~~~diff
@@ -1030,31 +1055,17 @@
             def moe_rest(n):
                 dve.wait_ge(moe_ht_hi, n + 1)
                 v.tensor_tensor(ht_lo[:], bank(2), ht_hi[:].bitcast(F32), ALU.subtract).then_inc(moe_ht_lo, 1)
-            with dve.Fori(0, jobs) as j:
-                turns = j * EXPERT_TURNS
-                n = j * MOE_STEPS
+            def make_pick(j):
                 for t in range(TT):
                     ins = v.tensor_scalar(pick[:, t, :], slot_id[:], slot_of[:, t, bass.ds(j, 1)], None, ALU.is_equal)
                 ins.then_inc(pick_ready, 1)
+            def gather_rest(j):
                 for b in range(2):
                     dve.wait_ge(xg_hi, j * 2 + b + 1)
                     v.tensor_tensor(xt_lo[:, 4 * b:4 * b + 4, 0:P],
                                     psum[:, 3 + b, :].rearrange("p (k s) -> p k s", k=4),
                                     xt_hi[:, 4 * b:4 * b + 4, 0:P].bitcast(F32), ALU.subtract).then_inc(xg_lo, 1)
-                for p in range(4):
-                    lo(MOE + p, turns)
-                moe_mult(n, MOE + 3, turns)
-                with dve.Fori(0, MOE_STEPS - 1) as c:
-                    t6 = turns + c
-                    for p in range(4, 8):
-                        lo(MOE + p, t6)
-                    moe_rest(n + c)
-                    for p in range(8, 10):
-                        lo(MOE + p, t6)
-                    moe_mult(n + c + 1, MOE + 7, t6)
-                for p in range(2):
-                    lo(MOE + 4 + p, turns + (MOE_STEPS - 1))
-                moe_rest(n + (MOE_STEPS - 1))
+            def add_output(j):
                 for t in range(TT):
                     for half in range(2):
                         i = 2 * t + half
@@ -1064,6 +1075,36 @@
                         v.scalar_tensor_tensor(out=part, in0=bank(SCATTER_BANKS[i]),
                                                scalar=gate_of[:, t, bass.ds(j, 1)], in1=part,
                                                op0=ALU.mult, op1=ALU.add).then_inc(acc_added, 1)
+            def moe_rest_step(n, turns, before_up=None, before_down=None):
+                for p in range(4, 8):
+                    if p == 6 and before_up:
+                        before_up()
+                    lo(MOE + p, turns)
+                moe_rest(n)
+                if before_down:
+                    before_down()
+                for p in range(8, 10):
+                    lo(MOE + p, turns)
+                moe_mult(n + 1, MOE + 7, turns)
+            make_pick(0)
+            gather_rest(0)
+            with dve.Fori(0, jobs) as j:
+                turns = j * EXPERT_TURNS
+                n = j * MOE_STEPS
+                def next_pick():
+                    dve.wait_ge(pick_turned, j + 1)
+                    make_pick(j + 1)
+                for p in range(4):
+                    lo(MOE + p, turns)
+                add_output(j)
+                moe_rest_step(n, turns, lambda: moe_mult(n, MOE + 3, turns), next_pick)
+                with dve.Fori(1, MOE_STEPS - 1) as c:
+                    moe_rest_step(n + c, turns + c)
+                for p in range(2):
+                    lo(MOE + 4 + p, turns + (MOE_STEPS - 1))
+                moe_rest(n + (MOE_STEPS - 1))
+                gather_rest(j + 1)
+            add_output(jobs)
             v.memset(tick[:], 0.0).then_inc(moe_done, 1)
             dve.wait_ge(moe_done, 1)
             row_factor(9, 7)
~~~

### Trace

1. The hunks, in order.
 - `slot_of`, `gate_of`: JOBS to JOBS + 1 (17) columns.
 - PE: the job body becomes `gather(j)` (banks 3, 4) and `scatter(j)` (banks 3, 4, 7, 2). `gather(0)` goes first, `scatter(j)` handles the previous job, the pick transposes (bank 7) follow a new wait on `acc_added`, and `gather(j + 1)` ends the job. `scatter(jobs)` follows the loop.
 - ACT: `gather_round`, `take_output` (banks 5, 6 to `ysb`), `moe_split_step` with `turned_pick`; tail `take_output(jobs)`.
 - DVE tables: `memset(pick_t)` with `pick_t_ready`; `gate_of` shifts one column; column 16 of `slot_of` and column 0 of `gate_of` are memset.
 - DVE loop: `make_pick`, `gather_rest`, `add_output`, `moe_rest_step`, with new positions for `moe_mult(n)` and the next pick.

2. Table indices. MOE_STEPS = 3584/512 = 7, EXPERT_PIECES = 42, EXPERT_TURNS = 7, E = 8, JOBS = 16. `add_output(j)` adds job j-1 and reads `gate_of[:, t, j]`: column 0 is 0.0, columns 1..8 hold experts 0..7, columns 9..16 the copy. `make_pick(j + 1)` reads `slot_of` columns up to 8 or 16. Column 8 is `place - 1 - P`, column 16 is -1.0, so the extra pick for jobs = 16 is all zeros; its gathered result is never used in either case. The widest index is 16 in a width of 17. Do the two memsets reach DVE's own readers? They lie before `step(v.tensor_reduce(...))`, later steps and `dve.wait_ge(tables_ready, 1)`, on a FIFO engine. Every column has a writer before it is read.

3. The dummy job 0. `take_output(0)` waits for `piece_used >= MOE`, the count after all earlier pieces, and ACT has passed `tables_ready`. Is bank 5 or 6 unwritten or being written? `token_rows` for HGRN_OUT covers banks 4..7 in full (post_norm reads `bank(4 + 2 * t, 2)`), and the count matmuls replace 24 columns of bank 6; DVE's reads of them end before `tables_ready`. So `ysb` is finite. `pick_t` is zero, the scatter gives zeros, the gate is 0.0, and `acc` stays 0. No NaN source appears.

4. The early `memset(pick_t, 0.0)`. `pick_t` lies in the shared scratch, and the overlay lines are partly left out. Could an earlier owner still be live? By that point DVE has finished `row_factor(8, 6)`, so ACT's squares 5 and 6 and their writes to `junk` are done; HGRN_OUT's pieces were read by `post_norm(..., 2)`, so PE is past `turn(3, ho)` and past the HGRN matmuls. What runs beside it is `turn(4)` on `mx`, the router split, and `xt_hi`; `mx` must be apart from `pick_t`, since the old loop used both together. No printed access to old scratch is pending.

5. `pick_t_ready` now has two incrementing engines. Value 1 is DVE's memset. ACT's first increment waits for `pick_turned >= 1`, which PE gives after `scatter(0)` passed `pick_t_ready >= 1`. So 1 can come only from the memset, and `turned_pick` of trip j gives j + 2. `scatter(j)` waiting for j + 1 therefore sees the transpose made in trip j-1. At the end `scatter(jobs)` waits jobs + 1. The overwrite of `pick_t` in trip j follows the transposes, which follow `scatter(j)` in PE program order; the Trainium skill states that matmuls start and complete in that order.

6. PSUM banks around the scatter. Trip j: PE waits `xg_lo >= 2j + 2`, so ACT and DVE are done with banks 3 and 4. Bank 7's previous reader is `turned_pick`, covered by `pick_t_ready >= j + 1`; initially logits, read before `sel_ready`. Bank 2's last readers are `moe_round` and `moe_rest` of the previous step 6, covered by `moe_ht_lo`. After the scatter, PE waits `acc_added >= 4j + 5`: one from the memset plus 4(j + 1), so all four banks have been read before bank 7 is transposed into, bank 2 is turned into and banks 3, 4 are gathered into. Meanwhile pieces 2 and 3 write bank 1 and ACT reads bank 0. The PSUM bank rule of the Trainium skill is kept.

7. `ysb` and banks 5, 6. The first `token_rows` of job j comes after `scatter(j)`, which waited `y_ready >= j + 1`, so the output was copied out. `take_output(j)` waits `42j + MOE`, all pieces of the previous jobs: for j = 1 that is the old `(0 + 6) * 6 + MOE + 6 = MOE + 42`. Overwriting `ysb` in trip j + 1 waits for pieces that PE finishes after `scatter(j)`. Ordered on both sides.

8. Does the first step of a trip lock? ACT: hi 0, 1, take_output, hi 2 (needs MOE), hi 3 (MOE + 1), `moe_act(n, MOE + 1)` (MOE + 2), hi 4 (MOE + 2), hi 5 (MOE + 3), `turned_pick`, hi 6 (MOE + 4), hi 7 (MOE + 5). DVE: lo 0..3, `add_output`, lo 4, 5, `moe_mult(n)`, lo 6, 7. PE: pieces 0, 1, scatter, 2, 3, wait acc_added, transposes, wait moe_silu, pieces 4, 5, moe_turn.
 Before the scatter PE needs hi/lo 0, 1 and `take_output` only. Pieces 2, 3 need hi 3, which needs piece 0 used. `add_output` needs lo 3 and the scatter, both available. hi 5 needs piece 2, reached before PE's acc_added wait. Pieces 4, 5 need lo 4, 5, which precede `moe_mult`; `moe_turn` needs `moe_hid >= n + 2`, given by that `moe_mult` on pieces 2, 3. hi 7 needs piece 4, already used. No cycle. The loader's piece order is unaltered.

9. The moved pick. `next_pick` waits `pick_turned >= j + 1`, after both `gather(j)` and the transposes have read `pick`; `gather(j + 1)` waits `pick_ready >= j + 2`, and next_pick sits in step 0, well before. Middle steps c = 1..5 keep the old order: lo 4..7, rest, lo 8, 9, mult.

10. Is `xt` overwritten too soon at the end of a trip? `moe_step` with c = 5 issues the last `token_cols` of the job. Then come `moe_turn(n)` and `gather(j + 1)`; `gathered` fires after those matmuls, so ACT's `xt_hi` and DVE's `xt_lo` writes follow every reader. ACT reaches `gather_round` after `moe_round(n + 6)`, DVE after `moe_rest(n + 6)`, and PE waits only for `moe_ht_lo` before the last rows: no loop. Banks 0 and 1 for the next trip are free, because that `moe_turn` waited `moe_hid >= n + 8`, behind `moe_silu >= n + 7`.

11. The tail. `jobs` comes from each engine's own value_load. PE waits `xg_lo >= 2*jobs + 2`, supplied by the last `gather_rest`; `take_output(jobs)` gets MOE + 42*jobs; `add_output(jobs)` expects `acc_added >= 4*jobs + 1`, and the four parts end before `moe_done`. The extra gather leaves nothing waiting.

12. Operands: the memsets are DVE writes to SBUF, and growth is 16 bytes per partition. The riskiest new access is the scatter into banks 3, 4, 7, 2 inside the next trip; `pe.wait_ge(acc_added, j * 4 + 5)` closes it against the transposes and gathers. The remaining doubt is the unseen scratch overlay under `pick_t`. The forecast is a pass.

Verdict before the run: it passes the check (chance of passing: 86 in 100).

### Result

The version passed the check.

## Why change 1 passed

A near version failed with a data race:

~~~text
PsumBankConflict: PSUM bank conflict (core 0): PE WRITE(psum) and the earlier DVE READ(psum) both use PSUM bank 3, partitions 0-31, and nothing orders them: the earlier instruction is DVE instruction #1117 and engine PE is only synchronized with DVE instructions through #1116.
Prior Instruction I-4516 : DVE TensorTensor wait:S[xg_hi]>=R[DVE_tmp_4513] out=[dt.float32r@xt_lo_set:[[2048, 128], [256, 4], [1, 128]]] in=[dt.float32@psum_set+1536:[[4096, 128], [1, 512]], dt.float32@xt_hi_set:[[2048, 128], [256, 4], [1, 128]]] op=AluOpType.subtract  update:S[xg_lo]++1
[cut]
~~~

::::

◆ **Task**
Filter the data above, keeping only lines that include the string "tail".

◆ **Solution for this exercise**
 - ACT: `gather_round`, `take_output` (banks 5, 6 to `ysb`), `moe_split_step` with `turned_pick`; tail `take_output(jobs)`.
11. The tail. `jobs` comes from each engine's own value_load. PE waits `xg_lo >= 2*jobs + 2`, supplied by the last `gather_rest`; `take_output(jobs)` gets MOE + 42*jobs; `add_output(jobs)` expects `acc_added >= 4*jobs + 1`, and the four parts end before `moe_done`. The extra gather leaves nothing waiting.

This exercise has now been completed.